_Task to carry out:_
Say, as a bare number, how many lines of the listing contain "partitions".

_Listed records:_
[Start of section]

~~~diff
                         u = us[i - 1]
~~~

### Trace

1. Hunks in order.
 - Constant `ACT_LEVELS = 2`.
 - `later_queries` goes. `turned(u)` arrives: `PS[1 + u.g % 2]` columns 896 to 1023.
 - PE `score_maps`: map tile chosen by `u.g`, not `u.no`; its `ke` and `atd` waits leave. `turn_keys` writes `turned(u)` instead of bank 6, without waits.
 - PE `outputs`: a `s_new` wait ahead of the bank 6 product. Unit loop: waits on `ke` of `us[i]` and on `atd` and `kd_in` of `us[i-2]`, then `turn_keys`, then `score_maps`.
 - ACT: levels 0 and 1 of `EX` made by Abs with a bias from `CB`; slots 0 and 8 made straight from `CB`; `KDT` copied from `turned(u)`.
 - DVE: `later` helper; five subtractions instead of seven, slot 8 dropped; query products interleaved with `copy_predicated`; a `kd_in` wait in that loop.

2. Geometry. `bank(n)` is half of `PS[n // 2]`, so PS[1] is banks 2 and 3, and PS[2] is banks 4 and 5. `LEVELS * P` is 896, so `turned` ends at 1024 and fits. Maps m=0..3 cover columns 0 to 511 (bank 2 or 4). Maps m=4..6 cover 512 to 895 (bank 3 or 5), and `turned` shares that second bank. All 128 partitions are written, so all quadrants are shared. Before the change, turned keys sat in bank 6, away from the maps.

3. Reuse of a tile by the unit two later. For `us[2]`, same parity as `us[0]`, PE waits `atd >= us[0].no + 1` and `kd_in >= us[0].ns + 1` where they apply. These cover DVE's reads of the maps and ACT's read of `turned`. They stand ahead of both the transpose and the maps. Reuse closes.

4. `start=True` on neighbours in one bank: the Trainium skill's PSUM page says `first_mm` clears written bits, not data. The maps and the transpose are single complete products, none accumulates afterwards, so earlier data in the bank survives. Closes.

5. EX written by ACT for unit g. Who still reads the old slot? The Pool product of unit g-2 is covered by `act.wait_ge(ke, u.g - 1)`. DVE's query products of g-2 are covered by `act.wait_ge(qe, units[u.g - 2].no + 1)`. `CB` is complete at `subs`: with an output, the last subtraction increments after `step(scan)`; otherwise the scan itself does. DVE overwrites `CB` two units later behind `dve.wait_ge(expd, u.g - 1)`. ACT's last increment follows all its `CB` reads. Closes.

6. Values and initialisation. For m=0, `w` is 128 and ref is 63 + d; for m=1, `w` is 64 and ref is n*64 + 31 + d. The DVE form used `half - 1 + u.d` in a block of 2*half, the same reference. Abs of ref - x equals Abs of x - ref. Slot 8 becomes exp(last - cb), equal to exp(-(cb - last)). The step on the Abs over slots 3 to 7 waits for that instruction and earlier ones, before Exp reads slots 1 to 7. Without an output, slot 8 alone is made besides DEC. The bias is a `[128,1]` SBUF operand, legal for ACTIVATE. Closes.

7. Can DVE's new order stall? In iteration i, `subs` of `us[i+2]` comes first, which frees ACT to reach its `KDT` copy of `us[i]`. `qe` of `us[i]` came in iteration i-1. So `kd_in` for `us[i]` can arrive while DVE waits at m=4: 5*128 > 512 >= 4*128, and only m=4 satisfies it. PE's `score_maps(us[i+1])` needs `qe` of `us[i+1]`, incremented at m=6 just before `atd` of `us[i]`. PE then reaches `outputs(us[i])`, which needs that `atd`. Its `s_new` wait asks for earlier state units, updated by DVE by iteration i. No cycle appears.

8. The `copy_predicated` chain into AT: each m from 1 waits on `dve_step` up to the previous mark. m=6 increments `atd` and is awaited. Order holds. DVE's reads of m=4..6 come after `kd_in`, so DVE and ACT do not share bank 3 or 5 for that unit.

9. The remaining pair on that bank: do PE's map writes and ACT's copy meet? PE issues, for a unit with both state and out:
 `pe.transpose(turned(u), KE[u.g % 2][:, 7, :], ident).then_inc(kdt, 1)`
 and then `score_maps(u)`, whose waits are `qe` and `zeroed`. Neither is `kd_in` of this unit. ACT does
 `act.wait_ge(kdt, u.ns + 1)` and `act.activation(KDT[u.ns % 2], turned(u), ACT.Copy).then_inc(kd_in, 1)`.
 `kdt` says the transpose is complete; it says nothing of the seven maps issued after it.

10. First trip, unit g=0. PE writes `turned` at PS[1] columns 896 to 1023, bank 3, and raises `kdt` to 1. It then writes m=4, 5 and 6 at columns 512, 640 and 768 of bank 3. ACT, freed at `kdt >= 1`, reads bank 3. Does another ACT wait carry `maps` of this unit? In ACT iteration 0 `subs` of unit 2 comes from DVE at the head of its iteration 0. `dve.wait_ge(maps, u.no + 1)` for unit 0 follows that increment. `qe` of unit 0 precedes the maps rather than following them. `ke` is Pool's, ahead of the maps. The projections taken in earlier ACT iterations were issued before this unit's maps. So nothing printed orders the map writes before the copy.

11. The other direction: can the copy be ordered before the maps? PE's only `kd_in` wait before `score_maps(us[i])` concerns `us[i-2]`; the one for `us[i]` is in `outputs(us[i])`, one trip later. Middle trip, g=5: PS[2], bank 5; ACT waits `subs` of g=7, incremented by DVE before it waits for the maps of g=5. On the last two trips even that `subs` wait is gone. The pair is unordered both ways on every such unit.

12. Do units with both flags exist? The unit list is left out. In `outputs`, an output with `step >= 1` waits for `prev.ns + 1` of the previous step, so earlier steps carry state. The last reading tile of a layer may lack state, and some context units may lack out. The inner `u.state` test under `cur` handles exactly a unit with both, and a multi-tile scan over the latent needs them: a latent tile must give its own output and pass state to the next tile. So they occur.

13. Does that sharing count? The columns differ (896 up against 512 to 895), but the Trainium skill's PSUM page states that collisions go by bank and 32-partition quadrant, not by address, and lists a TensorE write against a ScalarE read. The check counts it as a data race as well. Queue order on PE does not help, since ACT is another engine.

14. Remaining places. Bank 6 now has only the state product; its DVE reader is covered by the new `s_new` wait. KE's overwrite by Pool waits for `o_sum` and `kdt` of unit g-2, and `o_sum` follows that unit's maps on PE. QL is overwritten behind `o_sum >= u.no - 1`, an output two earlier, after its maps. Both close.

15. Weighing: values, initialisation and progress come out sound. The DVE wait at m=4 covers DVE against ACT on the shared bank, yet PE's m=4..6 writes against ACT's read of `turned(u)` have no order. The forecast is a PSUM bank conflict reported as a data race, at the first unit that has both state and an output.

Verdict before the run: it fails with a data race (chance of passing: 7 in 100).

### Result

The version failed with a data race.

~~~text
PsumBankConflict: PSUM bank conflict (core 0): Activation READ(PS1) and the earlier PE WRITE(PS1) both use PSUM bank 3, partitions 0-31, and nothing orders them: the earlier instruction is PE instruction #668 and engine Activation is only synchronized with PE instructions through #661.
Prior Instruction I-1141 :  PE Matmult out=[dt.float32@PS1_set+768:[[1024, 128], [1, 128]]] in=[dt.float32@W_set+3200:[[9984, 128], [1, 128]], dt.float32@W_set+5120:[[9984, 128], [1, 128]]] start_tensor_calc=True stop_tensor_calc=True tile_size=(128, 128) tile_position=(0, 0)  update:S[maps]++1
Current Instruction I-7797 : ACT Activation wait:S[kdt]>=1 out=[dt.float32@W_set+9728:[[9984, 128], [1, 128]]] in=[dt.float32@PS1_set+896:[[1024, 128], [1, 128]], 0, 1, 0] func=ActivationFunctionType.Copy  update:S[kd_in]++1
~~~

[End of section]

_Task solution:_
2